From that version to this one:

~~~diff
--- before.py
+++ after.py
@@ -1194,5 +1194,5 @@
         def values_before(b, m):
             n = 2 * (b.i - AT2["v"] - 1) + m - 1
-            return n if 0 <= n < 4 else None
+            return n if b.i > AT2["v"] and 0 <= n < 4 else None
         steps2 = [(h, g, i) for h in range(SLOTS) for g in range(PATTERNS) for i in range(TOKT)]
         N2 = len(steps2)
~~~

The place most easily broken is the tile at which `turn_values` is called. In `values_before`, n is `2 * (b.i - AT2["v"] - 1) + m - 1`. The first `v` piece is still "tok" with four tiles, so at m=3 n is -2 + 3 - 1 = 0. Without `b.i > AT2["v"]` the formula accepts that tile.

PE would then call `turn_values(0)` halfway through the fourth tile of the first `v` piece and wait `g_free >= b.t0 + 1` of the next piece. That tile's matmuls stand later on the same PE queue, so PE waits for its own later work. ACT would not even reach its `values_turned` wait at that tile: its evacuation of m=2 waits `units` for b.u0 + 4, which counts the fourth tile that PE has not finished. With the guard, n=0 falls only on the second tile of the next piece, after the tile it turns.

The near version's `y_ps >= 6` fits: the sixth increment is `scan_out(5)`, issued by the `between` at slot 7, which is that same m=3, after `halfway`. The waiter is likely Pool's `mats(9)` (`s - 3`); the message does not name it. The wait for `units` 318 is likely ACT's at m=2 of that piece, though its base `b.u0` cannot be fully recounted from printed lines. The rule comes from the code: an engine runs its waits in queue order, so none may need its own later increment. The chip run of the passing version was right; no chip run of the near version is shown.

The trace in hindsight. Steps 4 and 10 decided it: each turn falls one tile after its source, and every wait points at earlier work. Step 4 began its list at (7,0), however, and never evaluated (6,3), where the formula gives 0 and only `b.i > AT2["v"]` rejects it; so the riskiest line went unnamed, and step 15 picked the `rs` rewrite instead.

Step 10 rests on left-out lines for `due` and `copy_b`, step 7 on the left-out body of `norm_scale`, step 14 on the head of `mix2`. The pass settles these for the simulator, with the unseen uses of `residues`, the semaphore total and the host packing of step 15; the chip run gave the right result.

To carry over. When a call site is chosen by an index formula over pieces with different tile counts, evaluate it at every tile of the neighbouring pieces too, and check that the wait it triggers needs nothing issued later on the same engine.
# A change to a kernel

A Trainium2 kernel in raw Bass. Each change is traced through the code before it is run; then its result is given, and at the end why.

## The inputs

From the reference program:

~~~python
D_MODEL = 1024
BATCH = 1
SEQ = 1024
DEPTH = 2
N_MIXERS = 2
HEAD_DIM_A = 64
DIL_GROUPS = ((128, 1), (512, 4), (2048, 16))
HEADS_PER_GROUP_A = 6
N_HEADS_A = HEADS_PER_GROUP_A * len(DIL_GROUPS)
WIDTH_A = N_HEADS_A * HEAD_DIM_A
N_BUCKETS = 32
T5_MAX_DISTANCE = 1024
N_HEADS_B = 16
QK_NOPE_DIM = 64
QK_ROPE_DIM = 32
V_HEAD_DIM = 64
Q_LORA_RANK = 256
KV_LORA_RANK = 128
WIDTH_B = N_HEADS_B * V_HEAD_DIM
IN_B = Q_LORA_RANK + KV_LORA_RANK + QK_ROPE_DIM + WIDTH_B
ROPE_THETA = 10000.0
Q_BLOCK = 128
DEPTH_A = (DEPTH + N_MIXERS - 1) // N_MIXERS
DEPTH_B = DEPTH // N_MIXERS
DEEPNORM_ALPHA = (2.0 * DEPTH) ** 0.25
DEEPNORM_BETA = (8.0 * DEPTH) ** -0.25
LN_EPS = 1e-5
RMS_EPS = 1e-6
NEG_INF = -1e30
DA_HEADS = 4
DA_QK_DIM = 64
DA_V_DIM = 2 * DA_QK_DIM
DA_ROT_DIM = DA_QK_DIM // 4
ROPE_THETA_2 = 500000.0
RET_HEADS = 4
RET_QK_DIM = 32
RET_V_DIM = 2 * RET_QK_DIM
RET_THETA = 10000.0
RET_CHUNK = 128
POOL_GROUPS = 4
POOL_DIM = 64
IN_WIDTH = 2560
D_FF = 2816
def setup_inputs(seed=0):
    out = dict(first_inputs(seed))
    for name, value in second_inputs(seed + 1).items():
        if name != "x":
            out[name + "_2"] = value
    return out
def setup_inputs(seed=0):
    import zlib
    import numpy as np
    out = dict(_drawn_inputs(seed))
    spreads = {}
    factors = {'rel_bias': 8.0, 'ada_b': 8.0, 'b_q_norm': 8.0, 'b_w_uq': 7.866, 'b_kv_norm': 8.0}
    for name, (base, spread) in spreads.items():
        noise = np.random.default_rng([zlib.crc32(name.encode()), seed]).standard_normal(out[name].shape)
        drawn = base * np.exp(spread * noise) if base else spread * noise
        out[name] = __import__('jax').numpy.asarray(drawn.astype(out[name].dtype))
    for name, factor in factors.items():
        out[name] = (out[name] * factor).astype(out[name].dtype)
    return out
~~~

PROBLEM REQUIREMENTS:
Copy out every line of the data where the word "noise" occurs.

YOUR SOLUTION:
        noise = np.random.default_rng([zlib.crc32(name.encode()), seed]).standard_normal(out[name].shape)
        drawn = base * np.exp(spread * noise) if base else spread * noise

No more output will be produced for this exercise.